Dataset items
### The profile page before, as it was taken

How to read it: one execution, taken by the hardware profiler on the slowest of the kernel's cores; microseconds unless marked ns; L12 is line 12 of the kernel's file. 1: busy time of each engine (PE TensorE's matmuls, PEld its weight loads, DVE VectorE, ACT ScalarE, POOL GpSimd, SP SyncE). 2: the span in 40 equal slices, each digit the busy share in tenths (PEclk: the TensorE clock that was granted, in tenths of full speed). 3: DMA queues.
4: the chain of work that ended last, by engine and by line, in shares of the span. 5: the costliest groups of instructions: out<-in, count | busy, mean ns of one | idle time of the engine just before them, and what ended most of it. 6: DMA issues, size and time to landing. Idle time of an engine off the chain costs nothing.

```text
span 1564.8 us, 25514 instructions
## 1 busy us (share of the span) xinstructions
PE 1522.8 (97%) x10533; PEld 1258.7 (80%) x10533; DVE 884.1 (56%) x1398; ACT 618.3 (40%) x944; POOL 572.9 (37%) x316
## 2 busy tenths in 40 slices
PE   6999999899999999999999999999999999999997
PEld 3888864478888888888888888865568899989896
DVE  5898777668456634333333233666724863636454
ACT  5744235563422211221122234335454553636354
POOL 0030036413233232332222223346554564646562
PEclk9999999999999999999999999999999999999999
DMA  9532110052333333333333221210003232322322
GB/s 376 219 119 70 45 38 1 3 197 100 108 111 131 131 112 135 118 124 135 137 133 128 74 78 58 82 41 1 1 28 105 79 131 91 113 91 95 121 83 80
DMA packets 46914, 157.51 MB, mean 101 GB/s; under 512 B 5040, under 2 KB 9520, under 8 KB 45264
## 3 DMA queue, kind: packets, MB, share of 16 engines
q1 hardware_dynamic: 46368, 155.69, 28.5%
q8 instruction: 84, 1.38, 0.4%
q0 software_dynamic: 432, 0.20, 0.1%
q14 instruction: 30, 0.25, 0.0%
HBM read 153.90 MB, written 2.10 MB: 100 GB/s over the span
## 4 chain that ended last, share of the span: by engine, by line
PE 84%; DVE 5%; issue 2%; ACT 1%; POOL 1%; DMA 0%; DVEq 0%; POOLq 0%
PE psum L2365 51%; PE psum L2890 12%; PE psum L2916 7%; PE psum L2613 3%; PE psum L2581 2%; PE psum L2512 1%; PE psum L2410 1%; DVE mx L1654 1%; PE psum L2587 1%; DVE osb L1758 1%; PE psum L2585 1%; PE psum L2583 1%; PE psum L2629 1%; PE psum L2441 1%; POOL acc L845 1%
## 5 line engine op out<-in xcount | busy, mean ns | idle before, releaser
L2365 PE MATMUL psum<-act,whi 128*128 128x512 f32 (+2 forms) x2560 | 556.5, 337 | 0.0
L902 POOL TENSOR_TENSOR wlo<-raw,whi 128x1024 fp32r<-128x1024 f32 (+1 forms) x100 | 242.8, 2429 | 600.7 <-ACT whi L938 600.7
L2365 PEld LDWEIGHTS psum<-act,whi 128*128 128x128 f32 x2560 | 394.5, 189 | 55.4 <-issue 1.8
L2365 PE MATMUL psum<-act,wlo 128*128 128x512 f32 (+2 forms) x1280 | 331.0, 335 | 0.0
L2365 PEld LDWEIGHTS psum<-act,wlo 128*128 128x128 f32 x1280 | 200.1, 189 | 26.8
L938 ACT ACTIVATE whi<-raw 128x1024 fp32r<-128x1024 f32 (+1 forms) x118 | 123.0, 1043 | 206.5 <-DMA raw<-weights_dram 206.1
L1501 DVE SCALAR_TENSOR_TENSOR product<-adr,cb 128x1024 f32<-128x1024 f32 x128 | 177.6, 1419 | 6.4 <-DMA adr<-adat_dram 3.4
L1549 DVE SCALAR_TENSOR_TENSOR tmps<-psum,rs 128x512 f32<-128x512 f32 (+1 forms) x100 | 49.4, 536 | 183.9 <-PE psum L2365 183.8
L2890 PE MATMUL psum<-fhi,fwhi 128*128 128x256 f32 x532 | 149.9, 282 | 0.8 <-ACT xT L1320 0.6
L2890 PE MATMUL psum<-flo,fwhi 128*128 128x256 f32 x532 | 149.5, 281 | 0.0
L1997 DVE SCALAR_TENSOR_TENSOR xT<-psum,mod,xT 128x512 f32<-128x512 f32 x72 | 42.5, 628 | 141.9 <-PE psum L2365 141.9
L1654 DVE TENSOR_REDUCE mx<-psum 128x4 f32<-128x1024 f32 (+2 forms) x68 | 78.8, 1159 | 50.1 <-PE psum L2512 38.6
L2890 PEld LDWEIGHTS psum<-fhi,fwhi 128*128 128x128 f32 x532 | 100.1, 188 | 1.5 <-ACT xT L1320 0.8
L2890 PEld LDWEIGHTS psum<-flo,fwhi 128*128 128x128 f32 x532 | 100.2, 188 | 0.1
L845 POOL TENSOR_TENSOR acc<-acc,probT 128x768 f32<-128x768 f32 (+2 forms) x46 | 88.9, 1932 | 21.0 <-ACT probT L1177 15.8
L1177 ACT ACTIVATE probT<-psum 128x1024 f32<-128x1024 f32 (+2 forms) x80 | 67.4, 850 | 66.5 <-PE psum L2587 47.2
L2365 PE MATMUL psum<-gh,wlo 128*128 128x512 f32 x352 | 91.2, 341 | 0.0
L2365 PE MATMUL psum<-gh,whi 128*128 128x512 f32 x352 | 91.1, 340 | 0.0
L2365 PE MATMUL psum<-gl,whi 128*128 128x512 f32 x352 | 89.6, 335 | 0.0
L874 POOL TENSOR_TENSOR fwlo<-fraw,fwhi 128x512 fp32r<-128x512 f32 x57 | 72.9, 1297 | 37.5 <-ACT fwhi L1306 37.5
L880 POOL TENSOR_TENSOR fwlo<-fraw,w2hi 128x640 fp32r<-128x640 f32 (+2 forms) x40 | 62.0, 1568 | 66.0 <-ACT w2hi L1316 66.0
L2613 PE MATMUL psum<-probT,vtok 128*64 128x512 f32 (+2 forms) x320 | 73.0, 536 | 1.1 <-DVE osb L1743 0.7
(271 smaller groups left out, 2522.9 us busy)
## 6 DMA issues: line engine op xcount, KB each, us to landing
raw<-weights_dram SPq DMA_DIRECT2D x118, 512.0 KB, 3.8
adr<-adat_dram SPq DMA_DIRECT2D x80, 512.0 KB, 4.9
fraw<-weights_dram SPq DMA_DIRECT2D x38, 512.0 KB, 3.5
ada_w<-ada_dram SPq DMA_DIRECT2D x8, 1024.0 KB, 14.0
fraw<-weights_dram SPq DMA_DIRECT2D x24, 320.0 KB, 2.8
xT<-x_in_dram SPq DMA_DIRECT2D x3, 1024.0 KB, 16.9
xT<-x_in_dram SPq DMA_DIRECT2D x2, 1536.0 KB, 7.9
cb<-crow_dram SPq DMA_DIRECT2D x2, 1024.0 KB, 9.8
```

- Exercise instructions
Reproduce every line of the data verbatim.

- Task result
### The profile page before, as it was taken

How to read it: one execution, taken by the hardware profiler on the slowest of the kernel's cores; microseconds unless marked ns; L12 is line 12 of the kernel's file. 1: busy time of each engine (PE TensorE's matmuls, PEld its weight loads, DVE VectorE, ACT ScalarE, POOL GpSimd, SP SyncE). 2: the span in 40 equal slices, each digit the busy share in tenths (PEclk: the TensorE clock that was granted, in tenths of full speed). 3: DMA queues.
4: the chain of work that ended last, by engine and by line, in shares of the span. 5: the costliest groups of instructions: out<-in, count | busy, mean ns of one | idle time of the engine just before them, and what ended most of it. 6: DMA issues, size and time to landing. Idle time of an engine off the chain costs nothing.

```text
span 1564.8 us, 25514 instructions
## 1 busy us (share of the span) xinstructions
PE 1522.8 (97%) x10533; PEld 1258.7 (80%) x10533; DVE 884.1 (56%) x1398; ACT 618.3 (40%) x944; POOL 572.9 (37%) x316
## 2 busy tenths in 40 slices
PE   6999999899999999999999999999999999999997
PEld 3888864478888888888888888865568899989896
DVE  5898777668456634333333233666724863636454
ACT  5744235563422211221122234335454553636354
POOL 0030036413233232332222223346554564646562
PEclk9999999999999999999999999999999999999999
DMA  9532110052333333333333221210003232322322
GB/s 376 219 119 70 45 38 1 3 197 100 108 111 131 131 112 135 118 124 135 137 133 128 74 78 58 82 41 1 1 28 105 79 131 91 113 91 95 121 83 80
DMA packets 46914, 157.51 MB, mean 101 GB/s; under 512 B 5040, under 2 KB 9520, under 8 KB 45264
## 3 DMA queue, kind: packets, MB, share of 16 engines
q1 hardware_dynamic: 46368, 155.69, 28.5%
q8 instruction: 84, 1.38, 0.4%
q0 software_dynamic: 432, 0.20, 0.1%
q14 instruction: 30, 0.25, 0.0%
HBM read 153.90 MB, written 2.10 MB: 100 GB/s over the span
## 4 chain that ended last, share of the span: by engine, by line
PE 84%; DVE 5%; issue 2%; ACT 1%; POOL 1%; DMA 0%; DVEq 0%; POOLq 0%
PE psum L2365 51%; PE psum L2890 12%; PE psum L2916 7%; PE psum L2613 3%; PE psum L2581 2%; PE psum L2512 1%; PE psum L2410 1%; DVE mx L1654 1%; PE psum L2587 1%; DVE osb L1758 1%; PE psum L2585 1%; PE psum L2583 1%; PE psum L2629 1%; PE psum L2441 1%; POOL acc L845 1%
## 5 line engine op out<-in xcount | busy, mean ns | idle before, releaser
L2365 PE MATMUL psum<-act,whi 128*128 128x512 f32 (+2 forms) x2560 | 556.5, 337 | 0.0
L902 POOL TENSOR_TENSOR wlo<-raw,whi 128x1024 fp32r<-128x1024 f32 (+1 forms) x100 | 242.8, 2429 | 600.7 <-ACT whi L938 600.7
L2365 PEld LDWEIGHTS psum<-act,whi 128*128 128x128 f32 x2560 | 394.5, 189 | 55.4 <-issue 1.8
L2365 PE MATMUL psum<-act,wlo 128*128 128x512 f32 (+2 forms) x1280 | 331.0, 335 | 0.0
L2365 PEld LDWEIGHTS psum<-act,wlo 128*128 128x128 f32 x1280 | 200.1, 189 | 26.8
L938 ACT ACTIVATE whi<-raw 128x1024 fp32r<-128x1024 f32 (+1 forms) x118 | 123.0, 1043 | 206.5 <-DMA raw<-weights_dram 206.1
L1501 DVE SCALAR_TENSOR_TENSOR product<-adr,cb 128x1024 f32<-128x1024 f32 x128 | 177.6, 1419 | 6.4 <-DMA adr<-adat_dram 3.4
L1549 DVE SCALAR_TENSOR_TENSOR tmps<-psum,rs 128x512 f32<-128x512 f32 (+1 forms) x100 | 49.4, 536 | 183.9 <-PE psum L2365 183.8
L2890 PE MATMUL psum<-fhi,fwhi 128*128 128x256 f32 x532 | 149.9, 282 | 0.8 <-ACT xT L1320 0.6
L2890 PE MATMUL psum<-flo,fwhi 128*128 128x256 f32 x532 | 149.5, 281 | 0.0
L1997 DVE SCALAR_TENSOR_TENSOR xT<-psum,mod,xT 128x512 f32<-128x512 f32 x72 | 42.5, 628 | 141.9 <-PE psum L2365 141.9
L1654 DVE TENSOR_REDUCE mx<-psum 128x4 f32<-128x1024 f32 (+2 forms) x68 | 78.8, 1159 | 50.1 <-PE psum L2512 38.6
L2890 PEld LDWEIGHTS psum<-fhi,fwhi 128*128 128x128 f32 x532 | 100.1, 188 | 1.5 <-ACT xT L1320 0.8
L2890 PEld LDWEIGHTS psum<-flo,fwhi 128*128 128x128 f32 x532 | 100.2, 188 | 0.1
L845 POOL TENSOR_TENSOR acc<-acc,probT 128x768 f32<-128x768 f32 (+2 forms) x46 | 88.9, 1932 | 21.0 <-ACT probT L1177 15.8
L1177 ACT ACTIVATE probT<-psum 128x1024 f32<-128x1024 f32 (+2 forms) x80 | 67.4, 850 | 66.5 <-PE psum L2587 47.2
L2365 PE MATMUL psum<-gh,wlo 128*128 128x512 f32 x352 | 91.2, 341 | 0.0
L2365 PE MATMUL psum<-gh,whi 128*128 128x512 f32 x352 | 91.1, 340 | 0.0
L2365 PE MATMUL psum<-gl,whi 128*128 128x512 f32 x352 | 89.6, 335 | 0.0
L874 POOL TENSOR_TENSOR fwlo<-fraw,fwhi 128x512 fp32r<-128x512 f32 x57 | 72.9, 1297 | 37.5 <-ACT fwhi L1306 37.5
L880 POOL TENSOR_TENSOR fwlo<-fraw,w2hi 128x640 fp32r<-128x640 f32 (+2 forms) x40 | 62.0, 1568 | 66.0 <-ACT w2hi L1316 66.0
L2613 PE MATMUL psum<-probT,vtok 128*64 128x512 f32 (+2 forms) x320 | 73.0, 536 | 1.1 <-DVE osb L1743 0.7
(271 smaller groups left out, 2522.9 us busy)
## 6 DMA issues: line engine op xcount, KB each, us to landing
raw<-weights_dram SPq DMA_DIRECT2D x118, 512.0 KB, 3.8
adr<-adat_dram SPq DMA_DIRECT2D x80, 512.0 KB, 4.9
fraw<-weights_dram SPq DMA_DIRECT2D x38, 512.0 KB, 3.5
ada_w<-ada_dram SPq DMA_DIRECT2D x8, 1024.0 KB, 14.0
fraw<-weights_dram SPq DMA_DIRECT2D x24, 320.0 KB, 2.8
xT<-x_in_dram SPq DMA_DIRECT2D x3, 1024.0 KB, 16.9
xT<-x_in_dram SPq DMA_DIRECT2D x2, 1536.0 KB, 7.9
cb<-crow_dram SPq DMA_DIRECT2D x2, 1024.0 KB, 9.8
```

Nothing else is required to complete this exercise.